• DATA TO PROCESS:
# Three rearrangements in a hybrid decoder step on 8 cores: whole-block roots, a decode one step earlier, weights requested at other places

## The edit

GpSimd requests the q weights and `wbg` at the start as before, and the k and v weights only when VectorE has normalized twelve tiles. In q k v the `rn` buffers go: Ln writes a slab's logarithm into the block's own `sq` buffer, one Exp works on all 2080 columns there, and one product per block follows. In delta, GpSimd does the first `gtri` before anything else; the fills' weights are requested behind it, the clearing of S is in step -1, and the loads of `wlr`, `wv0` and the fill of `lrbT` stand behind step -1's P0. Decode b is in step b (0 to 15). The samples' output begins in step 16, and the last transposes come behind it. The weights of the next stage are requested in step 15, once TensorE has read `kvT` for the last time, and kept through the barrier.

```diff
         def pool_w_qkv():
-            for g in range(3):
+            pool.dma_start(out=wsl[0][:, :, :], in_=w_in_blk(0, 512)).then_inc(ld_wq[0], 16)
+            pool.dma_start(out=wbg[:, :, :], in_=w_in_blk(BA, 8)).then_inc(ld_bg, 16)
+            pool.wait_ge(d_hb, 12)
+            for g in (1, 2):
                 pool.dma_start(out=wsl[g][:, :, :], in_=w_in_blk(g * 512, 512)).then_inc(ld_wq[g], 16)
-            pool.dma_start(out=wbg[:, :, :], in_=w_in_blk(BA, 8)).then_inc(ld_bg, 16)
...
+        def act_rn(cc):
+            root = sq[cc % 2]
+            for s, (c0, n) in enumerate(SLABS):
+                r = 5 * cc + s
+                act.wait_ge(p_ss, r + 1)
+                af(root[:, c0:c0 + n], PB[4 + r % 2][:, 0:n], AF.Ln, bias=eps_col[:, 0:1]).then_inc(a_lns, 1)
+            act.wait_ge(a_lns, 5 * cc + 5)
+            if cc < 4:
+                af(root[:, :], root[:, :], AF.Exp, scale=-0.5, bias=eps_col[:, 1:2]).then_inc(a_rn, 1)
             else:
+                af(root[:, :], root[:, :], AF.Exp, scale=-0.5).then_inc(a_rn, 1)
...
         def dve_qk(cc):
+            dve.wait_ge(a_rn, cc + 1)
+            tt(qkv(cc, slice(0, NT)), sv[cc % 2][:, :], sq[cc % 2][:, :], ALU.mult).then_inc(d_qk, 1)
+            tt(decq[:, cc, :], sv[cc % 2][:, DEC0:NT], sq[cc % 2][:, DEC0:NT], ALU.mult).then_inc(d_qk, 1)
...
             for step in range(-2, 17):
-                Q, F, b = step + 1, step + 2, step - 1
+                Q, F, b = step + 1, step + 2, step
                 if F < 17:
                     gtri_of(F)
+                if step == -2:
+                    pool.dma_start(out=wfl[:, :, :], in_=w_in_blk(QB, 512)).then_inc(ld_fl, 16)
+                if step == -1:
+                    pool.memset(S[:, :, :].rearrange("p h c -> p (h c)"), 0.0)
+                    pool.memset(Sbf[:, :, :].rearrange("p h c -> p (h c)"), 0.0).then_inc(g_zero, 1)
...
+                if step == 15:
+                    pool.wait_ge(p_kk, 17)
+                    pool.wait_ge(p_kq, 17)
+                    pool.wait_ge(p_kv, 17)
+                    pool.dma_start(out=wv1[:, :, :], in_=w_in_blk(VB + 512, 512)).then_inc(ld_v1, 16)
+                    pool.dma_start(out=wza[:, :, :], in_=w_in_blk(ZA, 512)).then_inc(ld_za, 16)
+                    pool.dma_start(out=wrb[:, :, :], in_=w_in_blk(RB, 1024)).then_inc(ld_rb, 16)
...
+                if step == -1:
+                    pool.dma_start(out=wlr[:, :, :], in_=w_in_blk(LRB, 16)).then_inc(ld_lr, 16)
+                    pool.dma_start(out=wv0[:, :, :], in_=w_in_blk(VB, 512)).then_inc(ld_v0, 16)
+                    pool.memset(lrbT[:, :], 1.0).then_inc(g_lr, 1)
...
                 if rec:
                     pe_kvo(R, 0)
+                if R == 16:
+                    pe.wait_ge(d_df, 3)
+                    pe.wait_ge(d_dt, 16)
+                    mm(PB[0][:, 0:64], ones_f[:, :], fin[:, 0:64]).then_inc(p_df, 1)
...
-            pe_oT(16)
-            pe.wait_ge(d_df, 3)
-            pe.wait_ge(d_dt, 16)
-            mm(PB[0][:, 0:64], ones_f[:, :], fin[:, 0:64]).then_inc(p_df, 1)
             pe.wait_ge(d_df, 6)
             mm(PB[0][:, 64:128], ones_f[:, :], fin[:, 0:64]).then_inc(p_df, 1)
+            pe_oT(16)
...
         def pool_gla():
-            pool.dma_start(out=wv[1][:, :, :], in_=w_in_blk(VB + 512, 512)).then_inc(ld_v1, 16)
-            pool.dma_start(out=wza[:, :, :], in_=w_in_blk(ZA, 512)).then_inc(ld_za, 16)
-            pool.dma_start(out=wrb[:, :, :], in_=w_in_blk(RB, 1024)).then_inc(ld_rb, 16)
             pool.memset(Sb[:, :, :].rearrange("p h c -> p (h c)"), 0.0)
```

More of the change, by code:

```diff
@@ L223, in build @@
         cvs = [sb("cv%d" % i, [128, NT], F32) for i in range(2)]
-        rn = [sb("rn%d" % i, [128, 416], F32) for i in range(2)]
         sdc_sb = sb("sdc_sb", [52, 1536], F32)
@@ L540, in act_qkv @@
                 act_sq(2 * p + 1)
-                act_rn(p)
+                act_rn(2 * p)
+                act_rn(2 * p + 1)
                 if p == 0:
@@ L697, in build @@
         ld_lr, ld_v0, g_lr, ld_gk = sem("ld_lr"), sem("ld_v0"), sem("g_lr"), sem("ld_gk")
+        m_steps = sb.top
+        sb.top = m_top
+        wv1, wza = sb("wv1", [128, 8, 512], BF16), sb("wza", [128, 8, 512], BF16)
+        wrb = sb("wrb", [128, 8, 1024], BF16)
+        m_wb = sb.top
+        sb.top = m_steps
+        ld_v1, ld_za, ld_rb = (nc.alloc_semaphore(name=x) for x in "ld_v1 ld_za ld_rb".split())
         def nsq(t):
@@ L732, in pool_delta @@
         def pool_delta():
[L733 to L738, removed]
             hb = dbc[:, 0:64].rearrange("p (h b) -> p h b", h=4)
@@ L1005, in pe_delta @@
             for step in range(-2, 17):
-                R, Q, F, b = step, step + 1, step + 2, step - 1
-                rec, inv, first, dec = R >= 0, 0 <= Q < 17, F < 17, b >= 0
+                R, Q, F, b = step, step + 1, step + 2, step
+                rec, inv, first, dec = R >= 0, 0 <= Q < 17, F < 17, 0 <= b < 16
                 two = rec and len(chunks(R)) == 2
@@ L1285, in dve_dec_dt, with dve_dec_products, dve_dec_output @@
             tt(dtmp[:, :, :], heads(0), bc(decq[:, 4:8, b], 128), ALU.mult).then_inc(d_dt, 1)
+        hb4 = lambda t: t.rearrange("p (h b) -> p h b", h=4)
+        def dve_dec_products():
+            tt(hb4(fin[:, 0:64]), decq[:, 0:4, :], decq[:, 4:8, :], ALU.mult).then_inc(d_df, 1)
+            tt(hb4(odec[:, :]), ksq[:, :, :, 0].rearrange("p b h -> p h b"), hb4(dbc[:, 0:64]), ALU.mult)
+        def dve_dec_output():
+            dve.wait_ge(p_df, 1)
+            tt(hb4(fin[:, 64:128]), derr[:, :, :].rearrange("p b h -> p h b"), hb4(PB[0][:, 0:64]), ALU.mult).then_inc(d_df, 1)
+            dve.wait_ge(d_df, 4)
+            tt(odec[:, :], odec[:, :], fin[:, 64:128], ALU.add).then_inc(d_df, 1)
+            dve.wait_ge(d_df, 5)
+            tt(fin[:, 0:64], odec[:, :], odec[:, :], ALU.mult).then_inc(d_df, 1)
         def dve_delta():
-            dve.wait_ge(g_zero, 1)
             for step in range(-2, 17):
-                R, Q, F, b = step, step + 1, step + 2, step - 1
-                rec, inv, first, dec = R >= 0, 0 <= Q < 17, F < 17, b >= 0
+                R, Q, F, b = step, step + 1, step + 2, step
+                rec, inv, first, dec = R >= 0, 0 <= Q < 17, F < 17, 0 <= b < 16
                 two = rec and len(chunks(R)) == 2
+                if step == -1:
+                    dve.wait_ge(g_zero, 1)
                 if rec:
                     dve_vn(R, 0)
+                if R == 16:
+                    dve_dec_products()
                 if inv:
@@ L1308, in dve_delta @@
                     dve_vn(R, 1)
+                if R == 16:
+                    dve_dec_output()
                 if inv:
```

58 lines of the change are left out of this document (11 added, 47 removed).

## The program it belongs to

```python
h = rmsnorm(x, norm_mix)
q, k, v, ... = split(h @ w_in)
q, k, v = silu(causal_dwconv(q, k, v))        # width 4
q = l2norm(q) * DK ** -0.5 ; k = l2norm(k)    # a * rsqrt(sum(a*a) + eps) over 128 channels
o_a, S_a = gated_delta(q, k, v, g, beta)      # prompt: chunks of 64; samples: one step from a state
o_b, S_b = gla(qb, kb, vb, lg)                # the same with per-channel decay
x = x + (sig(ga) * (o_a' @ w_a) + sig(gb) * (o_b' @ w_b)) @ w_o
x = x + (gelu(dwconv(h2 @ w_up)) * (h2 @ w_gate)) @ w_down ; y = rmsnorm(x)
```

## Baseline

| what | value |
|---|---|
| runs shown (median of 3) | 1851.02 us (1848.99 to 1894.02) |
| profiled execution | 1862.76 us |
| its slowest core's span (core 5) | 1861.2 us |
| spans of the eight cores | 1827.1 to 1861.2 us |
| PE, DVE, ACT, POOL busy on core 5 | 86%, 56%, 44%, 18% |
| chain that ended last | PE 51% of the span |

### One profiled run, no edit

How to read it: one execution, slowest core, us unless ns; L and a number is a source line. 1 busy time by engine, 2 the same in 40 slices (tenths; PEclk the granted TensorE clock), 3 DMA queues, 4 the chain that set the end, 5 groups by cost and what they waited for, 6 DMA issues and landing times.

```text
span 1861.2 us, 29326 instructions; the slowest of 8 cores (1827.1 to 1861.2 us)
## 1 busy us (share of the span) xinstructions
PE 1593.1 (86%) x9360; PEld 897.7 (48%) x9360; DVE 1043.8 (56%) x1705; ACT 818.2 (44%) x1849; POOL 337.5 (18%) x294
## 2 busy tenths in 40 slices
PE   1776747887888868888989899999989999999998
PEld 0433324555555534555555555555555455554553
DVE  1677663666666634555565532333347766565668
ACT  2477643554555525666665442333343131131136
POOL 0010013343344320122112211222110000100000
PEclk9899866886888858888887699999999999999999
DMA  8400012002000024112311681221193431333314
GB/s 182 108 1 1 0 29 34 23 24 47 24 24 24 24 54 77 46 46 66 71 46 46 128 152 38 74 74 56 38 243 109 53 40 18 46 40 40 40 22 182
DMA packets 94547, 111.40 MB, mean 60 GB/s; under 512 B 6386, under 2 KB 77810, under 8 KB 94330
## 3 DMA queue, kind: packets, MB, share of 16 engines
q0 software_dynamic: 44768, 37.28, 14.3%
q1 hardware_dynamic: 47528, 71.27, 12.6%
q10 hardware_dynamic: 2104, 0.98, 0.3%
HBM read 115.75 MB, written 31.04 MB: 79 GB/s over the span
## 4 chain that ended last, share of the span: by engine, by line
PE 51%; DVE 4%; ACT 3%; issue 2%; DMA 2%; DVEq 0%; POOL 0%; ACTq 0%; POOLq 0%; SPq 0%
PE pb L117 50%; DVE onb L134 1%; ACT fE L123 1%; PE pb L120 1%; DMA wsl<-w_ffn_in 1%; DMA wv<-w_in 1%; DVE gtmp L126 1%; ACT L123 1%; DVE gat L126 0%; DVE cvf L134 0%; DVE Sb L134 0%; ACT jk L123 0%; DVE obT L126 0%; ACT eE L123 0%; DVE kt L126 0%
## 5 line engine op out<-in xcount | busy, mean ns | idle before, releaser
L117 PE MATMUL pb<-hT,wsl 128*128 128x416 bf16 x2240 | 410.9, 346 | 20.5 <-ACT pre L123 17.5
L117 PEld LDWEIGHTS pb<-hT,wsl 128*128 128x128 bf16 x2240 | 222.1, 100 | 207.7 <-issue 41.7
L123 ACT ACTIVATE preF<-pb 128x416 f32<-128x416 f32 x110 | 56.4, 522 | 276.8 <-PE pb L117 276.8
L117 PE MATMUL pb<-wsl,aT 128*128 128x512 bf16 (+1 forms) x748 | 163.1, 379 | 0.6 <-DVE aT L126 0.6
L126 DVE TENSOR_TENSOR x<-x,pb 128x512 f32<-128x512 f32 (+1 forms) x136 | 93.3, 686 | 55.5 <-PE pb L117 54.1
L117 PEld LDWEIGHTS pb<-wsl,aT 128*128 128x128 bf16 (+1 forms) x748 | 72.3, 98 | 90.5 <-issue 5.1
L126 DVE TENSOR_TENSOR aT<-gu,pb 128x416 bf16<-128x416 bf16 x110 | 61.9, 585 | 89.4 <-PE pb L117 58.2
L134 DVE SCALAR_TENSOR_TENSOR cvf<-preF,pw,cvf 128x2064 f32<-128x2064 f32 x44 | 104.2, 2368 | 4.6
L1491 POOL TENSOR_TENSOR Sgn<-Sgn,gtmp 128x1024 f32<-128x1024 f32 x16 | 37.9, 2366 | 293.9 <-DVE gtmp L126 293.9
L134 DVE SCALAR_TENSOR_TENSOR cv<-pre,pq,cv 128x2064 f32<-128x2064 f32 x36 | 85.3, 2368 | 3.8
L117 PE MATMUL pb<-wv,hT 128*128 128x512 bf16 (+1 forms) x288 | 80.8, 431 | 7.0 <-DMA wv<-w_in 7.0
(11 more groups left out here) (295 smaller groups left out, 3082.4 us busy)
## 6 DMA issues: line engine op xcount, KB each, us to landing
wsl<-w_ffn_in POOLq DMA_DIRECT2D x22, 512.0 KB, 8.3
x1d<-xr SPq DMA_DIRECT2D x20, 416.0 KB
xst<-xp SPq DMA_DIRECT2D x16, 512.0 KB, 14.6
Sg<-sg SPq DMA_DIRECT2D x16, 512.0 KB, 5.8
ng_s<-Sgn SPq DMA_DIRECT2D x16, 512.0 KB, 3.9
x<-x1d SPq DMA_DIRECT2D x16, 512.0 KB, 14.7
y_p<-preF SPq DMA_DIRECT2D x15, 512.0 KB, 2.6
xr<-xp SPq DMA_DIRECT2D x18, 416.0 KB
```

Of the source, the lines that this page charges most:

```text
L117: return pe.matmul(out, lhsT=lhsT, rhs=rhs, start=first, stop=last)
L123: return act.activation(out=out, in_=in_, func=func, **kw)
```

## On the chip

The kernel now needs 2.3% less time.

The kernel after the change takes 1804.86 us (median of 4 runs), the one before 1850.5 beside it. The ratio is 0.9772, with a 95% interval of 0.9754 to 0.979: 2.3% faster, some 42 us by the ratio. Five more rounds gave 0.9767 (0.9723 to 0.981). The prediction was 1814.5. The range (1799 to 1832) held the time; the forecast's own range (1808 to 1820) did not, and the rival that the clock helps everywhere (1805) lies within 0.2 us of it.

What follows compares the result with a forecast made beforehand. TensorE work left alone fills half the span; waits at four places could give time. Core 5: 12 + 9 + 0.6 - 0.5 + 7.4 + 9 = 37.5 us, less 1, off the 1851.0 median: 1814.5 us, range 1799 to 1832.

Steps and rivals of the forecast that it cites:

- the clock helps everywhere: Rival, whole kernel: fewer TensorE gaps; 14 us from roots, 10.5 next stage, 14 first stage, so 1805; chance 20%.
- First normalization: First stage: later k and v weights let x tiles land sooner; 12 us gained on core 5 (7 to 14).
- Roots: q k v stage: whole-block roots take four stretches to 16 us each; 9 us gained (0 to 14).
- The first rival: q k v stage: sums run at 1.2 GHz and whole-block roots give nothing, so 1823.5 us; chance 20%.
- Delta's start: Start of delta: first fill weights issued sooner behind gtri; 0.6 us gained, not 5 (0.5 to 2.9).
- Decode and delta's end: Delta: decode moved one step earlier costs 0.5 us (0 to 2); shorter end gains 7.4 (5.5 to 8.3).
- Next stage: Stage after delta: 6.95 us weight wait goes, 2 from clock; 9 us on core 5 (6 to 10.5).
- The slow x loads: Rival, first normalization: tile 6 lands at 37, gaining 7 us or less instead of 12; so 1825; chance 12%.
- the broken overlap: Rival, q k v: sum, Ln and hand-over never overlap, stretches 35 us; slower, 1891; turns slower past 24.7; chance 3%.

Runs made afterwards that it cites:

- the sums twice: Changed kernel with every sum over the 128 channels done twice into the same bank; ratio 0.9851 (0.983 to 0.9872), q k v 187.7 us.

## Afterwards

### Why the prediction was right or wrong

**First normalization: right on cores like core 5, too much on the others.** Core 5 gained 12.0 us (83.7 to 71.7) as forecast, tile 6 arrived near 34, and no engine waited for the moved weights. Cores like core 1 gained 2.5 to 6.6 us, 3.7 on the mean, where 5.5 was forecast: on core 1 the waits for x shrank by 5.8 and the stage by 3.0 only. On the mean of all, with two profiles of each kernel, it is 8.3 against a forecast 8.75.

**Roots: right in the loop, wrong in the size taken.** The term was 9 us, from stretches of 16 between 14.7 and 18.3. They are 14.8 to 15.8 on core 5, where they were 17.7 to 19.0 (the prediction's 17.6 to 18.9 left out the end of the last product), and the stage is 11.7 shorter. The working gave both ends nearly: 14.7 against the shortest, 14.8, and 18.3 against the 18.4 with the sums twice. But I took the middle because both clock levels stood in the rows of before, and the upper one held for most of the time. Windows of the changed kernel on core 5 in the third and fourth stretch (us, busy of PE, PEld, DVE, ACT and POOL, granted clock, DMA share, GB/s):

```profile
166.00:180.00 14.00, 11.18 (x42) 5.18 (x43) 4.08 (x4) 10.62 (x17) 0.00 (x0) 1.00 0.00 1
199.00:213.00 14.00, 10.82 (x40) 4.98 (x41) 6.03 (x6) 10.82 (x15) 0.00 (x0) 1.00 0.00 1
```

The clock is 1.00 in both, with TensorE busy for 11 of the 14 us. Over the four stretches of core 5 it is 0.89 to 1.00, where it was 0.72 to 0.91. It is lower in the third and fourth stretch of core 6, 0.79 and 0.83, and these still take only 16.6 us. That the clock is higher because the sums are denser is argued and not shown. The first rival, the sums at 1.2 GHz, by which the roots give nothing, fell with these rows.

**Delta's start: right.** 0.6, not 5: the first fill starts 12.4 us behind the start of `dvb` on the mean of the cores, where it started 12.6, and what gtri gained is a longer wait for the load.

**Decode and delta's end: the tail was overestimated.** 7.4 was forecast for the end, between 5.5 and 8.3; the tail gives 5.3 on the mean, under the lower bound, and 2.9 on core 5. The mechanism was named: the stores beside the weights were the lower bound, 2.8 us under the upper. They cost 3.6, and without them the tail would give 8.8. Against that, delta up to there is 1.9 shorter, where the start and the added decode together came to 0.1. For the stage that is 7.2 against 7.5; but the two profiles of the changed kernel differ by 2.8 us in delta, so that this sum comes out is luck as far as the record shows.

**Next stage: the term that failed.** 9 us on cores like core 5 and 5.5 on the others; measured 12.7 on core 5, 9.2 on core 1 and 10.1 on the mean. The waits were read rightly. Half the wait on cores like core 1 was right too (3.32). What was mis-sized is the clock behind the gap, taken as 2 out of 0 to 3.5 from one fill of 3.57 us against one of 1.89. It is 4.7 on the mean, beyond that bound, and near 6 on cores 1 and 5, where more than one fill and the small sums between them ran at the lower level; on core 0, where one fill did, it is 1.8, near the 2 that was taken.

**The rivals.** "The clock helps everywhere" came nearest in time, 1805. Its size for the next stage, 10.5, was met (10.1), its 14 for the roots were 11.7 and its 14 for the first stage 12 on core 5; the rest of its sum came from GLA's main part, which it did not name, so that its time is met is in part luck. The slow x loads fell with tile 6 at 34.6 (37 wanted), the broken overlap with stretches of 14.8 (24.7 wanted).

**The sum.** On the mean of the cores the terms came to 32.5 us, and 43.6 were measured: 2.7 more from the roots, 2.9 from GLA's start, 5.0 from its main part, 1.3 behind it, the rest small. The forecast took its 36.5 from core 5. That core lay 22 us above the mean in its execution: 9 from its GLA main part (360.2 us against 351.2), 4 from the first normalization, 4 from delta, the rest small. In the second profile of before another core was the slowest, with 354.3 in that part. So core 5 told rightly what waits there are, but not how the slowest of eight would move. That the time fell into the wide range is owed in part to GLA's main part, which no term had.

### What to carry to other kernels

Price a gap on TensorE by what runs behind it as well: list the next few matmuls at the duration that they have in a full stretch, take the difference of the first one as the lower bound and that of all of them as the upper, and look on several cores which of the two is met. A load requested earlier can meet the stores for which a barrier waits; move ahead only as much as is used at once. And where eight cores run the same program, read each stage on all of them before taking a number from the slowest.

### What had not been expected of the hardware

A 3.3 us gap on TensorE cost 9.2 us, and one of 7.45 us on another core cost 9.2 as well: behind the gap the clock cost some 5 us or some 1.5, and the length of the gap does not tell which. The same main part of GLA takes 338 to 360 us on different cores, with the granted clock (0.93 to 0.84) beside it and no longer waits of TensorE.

• TASK REQUIREMENTS: I would like you to report every line in the listing above that contains "channels".

• OUTPUT FOR THIS EXERCISE:
q = l2norm(q) * DK ** -0.5 ; k = l2norm(k)    # a * rsqrt(sum(a*a) + eps) over 128 channels
- the sums twice: Changed kernel with every sum over the 128 channels done twice into the same bank; ratio 0.9851 (0.983 to 0.9872), q k v 187.7 us.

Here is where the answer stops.